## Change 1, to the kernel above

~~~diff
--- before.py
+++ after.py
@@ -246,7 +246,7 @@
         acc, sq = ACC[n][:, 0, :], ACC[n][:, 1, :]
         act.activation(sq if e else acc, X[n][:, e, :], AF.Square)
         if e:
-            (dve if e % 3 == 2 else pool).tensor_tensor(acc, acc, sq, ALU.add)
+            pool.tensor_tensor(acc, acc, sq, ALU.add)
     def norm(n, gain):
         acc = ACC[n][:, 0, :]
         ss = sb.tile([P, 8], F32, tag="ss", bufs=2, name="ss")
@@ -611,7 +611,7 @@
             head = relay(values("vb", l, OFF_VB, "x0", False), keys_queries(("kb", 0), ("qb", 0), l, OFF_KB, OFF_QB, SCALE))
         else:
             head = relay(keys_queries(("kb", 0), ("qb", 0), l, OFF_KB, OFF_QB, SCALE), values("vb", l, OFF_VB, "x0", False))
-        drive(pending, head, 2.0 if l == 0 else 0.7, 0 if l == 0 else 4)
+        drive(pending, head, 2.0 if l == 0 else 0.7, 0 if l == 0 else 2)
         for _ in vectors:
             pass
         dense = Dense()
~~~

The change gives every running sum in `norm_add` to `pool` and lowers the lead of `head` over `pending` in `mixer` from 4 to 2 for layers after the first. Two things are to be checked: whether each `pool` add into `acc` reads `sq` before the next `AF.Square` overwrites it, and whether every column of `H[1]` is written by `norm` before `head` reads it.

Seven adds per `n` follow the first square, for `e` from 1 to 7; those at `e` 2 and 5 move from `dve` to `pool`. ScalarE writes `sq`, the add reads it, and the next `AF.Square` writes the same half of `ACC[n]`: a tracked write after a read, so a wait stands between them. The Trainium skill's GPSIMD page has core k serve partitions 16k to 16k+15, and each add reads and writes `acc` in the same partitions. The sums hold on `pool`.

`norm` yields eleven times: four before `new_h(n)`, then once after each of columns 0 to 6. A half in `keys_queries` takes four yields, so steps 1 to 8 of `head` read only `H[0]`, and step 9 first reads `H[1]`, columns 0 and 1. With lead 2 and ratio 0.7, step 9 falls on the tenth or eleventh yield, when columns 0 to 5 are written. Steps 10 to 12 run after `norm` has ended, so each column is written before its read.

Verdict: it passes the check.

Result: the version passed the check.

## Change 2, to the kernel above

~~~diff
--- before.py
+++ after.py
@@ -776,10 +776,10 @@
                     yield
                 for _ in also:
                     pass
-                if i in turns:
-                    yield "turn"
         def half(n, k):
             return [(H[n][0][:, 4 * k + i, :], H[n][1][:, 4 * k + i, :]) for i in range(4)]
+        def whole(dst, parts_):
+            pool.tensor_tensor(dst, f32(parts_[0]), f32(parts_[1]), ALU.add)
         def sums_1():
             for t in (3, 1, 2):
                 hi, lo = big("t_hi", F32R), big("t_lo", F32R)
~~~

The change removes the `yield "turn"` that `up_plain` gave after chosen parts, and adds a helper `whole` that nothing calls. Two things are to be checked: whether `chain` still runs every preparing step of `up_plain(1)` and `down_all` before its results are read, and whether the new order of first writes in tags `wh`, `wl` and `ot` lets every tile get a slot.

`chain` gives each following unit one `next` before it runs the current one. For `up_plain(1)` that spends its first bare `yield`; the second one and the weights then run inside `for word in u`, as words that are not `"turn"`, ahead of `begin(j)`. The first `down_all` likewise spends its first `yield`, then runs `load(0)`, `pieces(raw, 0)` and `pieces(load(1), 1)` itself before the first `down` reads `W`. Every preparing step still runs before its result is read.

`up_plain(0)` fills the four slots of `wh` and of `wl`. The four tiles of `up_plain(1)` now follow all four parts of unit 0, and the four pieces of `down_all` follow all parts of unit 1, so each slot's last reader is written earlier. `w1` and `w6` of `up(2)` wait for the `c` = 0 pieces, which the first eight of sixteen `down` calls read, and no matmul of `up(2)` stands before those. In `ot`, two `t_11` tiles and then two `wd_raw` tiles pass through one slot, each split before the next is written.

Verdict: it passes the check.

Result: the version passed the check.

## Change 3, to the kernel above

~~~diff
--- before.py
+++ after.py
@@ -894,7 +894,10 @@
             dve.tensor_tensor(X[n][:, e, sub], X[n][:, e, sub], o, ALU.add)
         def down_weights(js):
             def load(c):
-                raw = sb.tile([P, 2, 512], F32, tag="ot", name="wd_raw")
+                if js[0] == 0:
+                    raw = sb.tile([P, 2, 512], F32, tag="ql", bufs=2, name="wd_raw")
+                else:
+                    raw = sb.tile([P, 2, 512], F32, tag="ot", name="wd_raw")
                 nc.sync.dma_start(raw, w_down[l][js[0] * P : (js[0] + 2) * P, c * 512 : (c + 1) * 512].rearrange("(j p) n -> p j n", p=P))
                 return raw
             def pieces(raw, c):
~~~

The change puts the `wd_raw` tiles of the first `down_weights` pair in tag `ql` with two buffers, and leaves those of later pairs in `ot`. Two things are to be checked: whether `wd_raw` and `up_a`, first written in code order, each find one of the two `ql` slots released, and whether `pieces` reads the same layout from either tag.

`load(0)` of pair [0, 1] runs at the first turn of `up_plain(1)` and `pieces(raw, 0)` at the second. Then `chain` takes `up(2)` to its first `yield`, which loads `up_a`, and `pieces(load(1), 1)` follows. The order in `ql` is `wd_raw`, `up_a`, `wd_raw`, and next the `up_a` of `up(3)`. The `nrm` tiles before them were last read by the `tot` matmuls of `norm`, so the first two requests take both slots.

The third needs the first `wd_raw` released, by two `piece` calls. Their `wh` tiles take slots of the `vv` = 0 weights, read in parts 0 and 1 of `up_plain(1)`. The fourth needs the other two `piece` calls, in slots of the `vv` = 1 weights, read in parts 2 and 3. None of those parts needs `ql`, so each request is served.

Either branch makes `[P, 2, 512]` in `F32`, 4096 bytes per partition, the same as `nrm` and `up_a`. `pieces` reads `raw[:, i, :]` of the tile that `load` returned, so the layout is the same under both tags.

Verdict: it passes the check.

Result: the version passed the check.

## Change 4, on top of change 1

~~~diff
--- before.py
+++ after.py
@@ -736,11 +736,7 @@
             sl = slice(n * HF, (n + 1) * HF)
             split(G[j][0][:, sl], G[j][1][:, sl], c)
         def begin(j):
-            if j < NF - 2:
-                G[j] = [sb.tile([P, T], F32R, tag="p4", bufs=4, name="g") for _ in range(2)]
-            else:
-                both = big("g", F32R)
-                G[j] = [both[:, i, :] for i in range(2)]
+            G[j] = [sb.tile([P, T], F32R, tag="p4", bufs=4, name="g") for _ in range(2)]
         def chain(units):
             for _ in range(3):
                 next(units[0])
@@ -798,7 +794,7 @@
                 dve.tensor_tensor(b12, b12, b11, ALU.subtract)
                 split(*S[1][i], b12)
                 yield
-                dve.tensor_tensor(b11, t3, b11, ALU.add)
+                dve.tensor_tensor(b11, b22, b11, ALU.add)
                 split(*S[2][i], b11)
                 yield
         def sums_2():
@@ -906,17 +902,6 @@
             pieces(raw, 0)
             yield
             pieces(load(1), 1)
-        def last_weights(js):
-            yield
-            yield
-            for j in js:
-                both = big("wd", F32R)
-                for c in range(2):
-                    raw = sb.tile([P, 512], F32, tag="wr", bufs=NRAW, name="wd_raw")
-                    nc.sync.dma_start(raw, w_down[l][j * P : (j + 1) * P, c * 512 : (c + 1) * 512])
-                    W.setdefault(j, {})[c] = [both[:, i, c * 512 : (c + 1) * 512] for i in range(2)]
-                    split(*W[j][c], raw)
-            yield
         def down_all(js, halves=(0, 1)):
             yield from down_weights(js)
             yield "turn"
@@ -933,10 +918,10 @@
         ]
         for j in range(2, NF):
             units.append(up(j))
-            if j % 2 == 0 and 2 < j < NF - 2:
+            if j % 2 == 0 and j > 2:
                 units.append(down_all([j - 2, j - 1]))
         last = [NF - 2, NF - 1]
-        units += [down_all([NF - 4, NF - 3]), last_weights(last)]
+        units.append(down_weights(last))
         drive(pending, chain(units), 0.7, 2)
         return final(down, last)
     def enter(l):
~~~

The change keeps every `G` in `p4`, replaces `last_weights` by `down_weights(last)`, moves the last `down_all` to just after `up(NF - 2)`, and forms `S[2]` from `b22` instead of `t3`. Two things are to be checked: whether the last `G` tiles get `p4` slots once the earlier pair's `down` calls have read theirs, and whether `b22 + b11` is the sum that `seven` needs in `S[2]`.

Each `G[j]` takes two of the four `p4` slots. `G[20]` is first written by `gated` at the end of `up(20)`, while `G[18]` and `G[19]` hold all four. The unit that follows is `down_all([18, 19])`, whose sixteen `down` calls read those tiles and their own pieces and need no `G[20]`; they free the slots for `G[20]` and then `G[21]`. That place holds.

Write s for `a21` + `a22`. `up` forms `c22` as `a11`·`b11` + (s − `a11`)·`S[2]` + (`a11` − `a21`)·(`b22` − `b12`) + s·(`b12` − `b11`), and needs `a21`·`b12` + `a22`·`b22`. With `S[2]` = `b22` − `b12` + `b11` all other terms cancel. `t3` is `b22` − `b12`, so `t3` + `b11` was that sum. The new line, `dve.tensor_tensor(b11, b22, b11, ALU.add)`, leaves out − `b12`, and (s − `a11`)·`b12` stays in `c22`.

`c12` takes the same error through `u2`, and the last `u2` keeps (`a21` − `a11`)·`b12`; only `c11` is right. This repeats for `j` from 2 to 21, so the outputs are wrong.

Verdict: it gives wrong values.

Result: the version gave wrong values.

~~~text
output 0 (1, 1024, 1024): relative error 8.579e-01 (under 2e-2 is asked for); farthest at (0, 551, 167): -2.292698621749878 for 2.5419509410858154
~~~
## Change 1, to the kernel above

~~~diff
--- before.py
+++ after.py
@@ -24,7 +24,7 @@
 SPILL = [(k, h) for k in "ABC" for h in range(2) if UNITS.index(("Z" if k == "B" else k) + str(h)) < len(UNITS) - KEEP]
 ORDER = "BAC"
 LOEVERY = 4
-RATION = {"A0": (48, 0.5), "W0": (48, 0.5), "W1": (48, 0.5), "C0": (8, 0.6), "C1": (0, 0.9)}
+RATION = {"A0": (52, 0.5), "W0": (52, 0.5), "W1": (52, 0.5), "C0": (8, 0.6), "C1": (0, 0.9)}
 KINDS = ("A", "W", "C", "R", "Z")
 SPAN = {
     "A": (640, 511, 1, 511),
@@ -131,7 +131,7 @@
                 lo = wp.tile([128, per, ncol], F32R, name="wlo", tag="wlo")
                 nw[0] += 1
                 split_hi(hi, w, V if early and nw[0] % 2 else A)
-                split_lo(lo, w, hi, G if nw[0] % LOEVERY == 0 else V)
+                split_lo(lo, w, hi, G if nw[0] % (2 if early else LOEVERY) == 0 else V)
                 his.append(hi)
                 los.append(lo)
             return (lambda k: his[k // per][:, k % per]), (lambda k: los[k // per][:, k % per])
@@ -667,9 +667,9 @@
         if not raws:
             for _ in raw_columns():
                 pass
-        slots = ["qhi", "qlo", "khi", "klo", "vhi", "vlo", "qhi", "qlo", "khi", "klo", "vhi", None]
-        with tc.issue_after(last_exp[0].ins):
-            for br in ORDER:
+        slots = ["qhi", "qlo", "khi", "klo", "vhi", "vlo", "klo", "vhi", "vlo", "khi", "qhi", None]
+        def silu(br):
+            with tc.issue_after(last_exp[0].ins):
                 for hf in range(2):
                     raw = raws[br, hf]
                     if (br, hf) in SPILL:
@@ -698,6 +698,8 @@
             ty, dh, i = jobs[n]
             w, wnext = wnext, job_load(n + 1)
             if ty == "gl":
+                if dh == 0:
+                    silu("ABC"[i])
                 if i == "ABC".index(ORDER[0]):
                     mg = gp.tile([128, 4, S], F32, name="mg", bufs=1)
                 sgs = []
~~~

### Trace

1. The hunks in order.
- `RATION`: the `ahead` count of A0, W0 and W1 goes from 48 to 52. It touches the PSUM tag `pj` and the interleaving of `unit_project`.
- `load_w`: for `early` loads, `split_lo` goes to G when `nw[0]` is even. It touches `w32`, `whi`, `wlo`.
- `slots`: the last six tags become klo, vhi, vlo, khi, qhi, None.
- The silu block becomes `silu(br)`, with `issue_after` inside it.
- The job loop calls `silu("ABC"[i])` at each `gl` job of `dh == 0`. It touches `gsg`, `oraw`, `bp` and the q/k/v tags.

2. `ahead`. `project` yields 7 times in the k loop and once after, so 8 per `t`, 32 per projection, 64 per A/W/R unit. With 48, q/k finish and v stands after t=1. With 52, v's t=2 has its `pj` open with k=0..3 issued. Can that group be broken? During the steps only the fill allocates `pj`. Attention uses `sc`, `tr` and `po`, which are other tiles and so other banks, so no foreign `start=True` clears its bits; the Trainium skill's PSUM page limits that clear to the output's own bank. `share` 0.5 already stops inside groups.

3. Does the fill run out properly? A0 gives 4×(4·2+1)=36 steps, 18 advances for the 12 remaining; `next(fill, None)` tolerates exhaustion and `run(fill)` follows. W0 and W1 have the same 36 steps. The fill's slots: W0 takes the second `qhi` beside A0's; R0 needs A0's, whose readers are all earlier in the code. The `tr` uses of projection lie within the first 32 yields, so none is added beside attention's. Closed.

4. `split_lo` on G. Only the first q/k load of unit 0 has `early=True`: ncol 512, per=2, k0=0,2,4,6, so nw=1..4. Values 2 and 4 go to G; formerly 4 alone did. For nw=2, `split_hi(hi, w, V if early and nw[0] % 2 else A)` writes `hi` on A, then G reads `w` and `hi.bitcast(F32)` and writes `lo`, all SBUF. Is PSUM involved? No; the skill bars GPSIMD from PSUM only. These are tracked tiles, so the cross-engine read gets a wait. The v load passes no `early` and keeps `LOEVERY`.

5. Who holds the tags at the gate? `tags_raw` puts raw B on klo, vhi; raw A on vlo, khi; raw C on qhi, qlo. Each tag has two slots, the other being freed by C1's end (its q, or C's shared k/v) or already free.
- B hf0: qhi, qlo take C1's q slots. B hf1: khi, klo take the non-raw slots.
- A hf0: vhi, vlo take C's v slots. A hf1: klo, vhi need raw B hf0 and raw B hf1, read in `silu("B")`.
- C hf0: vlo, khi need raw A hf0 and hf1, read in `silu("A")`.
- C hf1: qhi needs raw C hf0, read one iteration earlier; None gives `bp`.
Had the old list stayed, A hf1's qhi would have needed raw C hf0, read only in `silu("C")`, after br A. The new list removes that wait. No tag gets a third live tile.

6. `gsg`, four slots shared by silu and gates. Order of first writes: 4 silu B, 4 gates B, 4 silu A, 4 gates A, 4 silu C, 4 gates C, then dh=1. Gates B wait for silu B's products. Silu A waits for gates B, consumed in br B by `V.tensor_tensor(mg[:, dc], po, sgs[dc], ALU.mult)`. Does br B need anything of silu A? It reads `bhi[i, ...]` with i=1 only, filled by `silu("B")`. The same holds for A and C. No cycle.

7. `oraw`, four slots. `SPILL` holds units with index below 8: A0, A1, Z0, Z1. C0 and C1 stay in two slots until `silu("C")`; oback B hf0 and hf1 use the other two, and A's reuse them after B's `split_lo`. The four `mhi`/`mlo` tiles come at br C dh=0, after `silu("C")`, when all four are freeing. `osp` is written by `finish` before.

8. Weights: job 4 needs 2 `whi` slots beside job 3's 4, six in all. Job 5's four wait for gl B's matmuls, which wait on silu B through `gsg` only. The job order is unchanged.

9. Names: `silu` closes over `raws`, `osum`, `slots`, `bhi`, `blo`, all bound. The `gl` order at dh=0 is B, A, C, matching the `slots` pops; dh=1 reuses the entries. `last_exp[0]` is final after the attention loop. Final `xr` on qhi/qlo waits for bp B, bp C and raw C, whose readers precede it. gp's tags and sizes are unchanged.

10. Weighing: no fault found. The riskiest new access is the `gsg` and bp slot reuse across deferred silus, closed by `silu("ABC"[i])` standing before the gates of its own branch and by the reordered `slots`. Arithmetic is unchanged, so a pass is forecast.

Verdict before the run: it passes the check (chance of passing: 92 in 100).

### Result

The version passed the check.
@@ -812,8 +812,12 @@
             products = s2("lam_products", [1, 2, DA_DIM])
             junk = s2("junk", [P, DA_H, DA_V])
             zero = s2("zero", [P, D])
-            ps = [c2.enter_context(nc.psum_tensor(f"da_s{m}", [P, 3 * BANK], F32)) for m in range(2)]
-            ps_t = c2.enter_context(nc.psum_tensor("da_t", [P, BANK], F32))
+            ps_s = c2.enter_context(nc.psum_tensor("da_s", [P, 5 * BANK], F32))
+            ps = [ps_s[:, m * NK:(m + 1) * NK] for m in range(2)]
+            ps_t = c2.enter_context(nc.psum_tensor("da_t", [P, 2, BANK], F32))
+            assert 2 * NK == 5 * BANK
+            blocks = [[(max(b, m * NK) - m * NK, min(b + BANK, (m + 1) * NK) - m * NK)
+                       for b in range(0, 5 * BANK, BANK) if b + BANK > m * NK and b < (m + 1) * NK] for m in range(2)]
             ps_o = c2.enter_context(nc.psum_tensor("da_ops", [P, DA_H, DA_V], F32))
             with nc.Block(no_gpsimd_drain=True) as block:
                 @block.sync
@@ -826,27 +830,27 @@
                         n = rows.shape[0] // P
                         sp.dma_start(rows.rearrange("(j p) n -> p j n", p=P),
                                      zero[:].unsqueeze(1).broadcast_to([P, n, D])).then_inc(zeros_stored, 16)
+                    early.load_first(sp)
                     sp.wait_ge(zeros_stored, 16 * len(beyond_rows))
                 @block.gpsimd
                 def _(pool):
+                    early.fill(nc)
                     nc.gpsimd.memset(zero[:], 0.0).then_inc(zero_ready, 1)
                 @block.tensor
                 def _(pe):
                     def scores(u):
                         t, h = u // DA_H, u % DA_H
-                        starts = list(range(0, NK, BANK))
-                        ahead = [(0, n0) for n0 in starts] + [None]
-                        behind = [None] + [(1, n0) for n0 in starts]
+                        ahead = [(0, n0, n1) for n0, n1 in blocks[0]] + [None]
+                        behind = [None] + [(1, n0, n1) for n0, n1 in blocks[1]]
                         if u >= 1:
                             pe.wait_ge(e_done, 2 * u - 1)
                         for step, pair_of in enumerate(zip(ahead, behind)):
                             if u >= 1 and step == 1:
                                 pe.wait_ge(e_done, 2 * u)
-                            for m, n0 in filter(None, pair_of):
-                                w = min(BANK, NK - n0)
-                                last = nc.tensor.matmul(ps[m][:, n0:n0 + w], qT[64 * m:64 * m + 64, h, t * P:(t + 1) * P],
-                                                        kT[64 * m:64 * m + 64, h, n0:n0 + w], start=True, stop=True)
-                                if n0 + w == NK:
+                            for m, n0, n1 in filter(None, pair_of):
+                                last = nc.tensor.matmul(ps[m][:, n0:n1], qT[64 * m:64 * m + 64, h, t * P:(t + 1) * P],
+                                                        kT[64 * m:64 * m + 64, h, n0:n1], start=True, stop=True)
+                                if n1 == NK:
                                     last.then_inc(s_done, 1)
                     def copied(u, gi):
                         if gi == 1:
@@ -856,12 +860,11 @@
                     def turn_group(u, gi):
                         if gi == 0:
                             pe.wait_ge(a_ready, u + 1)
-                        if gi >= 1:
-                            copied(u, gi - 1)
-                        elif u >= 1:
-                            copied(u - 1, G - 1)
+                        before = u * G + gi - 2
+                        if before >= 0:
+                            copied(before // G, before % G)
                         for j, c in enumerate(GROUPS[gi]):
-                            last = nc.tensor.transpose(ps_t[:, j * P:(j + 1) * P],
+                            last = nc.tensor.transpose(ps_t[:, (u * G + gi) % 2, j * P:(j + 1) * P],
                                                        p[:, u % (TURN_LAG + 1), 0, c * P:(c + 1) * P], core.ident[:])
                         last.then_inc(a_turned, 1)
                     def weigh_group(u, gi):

● ● ●

## WHAT TO WORK ON
Go through the data and show every line where "calls" occurs.

## RESULT
The change removes the `yield "turn"` that `up_plain` gave after chosen parts, and adds a helper `whole` that nothing calls. Two things are to be checked: whether `chain` still runs every preparing step of `up_plain(1)` and `down_all` before its results are read, and whether the new order of first writes in tags `wh`, `wl` and `ot` lets every tile get a slot.
`up_plain(0)` fills the four slots of `wh` and of `wl`. The four tiles of `up_plain(1)` now follow all four parts of unit 0, and the four pieces of `down_all` follow all parts of unit 1, so each slot's last reader is written earlier. `w1` and `w6` of `up(2)` wait for the `c` = 0 pieces, which the first eight of sixteen `down` calls read, and no matmul of `up(2)` stands before those. In `ot`, two `t_11` tiles and then two `wd_raw` tiles pass through one slot, each split before the next is written.
The third needs the first `wd_raw` released, by two `piece` calls. Their `wh` tiles take slots of the `vv` = 0 weights, read in parts 0 and 1 of `up_plain(1)`. The fourth needs the other two `piece` calls, in slots of the `vv` = 1 weights, read in parts 2 and 3. None of those parts needs `ql`, so each request is served.
The change keeps every `G` in `p4`, replaces `last_weights` by `down_weights(last)`, moves the last `down_all` to just after `up(NF - 2)`, and forms `S[2]` from `b22` instead of `t3`. Two things are to be checked: whether the last `G` tiles get `p4` slots once the earlier pair's `down` calls have read theirs, and whether `b22 + b11` is the sum that `seven` needs in `S[2]`.
Each `G[j]` takes two of the four `p4` slots. `G[20]` is first written by `gated` at the end of `up(20)`, while `G[18]` and `G[19]` hold all four. The unit that follows is `down_all([18, 19])`, whose sixteen `down` calls read those tiles and their own pieces and need no `G[20]`; they free the slots for `G[20]` and then `G[21]`. That place holds.
- The job loop calls `silu("ABC"[i])` at each `gl` job of `dh == 0`. It touches `gsg`, `oraw`, `bp` and the q/k/v tags.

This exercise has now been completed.